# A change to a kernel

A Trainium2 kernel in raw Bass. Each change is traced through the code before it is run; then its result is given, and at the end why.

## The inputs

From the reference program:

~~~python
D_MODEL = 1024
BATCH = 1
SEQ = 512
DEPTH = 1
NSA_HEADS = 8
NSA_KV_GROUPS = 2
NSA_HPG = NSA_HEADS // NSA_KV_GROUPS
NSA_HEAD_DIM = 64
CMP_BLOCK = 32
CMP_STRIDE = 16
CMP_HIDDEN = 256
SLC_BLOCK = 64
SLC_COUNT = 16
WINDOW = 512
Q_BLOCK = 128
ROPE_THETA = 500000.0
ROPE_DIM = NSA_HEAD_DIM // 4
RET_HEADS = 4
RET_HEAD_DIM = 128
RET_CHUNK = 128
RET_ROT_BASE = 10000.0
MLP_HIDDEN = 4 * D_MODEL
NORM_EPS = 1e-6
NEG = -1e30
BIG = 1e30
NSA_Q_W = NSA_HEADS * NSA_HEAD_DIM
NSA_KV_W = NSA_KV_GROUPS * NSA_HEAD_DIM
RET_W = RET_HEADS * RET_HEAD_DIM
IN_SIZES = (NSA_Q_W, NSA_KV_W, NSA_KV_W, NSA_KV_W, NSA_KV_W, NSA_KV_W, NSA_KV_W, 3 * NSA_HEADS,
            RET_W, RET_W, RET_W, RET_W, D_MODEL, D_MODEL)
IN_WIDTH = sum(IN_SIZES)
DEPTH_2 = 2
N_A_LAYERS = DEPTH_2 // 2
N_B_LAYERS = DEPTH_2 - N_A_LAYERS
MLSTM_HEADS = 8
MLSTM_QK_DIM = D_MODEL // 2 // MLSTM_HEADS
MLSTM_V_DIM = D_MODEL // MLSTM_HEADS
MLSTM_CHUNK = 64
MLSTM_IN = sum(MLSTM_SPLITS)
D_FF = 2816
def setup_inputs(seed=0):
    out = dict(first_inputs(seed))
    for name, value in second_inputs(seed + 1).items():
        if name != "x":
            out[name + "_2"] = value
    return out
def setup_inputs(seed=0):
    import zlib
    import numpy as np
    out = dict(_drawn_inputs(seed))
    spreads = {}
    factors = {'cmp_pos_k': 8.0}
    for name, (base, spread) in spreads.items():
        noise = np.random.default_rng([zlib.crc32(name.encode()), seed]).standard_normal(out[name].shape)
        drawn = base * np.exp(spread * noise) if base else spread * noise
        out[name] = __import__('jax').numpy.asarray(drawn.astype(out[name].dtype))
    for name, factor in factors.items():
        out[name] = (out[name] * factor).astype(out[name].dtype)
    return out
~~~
==========
TASK → Starting at the line where "IN_WIDTH = sum(IN_SIZES)" appears, write out every line exactly as it stands until the listing ends, and add nothing.

EXPECTED OUTPUT →
IN_WIDTH = sum(IN_SIZES)
DEPTH_2 = 2
N_A_LAYERS = DEPTH_2 // 2
N_B_LAYERS = DEPTH_2 - N_A_LAYERS
MLSTM_HEADS = 8
MLSTM_QK_DIM = D_MODEL // 2 // MLSTM_HEADS
MLSTM_V_DIM = D_MODEL // MLSTM_HEADS
MLSTM_CHUNK = 64
MLSTM_IN = sum(MLSTM_SPLITS)
D_FF = 2816
def setup_inputs(seed=0):
    out = dict(first_inputs(seed))
    for name, value in second_inputs(seed + 1).items():
        if name != "x":
            out[name + "_2"] = value
    return out
def setup_inputs(seed=0):
    import zlib
    import numpy as np
    out = dict(_drawn_inputs(seed))
    spreads = {}
    factors = {'cmp_pos_k': 8.0}
    for name, (base, spread) in spreads.items():
        noise = np.random.default_rng([zlib.crc32(name.encode()), seed]).standard_normal(out[name].shape)
        drawn = base * np.exp(spread * noise) if base else spread * noise
        out[name] = __import__('jax').numpy.asarray(drawn.astype(out[name].dtype))
    for name, factor in factors.items():
        out[name] = (out[name] * factor).astype(out[name].dtype)
    return out
~~~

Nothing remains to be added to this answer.